___ Given information ___

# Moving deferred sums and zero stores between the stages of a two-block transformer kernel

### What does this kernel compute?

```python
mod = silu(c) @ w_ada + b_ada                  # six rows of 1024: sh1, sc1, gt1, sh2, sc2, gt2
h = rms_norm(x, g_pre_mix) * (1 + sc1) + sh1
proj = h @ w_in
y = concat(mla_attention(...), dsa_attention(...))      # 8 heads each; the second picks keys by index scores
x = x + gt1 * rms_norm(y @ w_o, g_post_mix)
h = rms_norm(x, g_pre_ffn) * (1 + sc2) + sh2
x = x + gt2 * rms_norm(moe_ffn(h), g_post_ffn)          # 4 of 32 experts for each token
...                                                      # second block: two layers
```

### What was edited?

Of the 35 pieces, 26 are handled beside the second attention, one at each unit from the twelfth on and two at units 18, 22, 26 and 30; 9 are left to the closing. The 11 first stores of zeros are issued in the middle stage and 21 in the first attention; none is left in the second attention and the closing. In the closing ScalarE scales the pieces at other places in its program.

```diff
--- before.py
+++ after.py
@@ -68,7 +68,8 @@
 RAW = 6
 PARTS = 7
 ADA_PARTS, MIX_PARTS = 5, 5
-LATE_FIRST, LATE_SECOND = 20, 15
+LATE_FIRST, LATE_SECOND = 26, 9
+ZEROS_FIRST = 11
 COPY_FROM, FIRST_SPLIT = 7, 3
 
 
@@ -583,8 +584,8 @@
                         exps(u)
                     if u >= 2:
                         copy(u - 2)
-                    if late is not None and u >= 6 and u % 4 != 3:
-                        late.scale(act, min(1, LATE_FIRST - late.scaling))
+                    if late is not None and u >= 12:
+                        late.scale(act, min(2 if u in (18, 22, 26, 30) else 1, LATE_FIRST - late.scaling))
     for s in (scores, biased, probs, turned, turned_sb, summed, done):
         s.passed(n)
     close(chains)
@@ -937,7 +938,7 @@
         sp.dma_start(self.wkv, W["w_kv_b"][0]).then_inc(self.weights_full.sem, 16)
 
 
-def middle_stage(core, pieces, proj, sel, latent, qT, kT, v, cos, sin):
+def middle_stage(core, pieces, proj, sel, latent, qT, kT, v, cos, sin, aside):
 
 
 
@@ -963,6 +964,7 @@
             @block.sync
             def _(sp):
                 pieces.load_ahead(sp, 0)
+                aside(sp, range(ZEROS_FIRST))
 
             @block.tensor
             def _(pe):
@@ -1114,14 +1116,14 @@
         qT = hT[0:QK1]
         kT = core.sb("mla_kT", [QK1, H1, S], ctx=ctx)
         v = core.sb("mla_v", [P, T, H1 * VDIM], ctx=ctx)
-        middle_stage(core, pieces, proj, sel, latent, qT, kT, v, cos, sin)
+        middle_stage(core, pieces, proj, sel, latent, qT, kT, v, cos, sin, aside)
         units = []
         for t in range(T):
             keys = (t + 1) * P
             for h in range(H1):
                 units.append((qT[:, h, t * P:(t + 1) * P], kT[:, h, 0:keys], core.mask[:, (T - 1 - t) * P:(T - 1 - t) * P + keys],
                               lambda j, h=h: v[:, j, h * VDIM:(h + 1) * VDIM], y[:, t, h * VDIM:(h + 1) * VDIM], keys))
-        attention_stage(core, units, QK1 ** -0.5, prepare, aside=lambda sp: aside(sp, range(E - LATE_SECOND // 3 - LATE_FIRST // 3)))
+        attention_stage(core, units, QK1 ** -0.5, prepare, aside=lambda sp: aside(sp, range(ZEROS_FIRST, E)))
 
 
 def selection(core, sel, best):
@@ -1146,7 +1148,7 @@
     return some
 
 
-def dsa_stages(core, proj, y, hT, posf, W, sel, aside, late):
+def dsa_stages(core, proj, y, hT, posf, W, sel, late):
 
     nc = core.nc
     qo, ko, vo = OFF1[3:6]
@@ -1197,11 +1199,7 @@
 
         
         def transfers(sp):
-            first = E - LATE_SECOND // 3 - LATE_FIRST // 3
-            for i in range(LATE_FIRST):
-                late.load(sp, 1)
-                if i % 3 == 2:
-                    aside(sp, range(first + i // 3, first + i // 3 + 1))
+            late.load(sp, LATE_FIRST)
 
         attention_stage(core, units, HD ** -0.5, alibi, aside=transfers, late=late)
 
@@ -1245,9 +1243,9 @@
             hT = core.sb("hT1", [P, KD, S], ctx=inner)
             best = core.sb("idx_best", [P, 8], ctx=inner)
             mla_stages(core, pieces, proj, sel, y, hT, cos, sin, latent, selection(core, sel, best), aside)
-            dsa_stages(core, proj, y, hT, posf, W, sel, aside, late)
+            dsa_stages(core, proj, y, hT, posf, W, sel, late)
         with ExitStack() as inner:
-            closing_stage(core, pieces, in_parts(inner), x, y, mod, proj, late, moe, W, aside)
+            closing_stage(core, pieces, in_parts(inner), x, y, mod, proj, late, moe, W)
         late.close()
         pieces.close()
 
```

___

● **What is required**
Write only the number of lines above that contain "latent".

● **Answer to this task**
5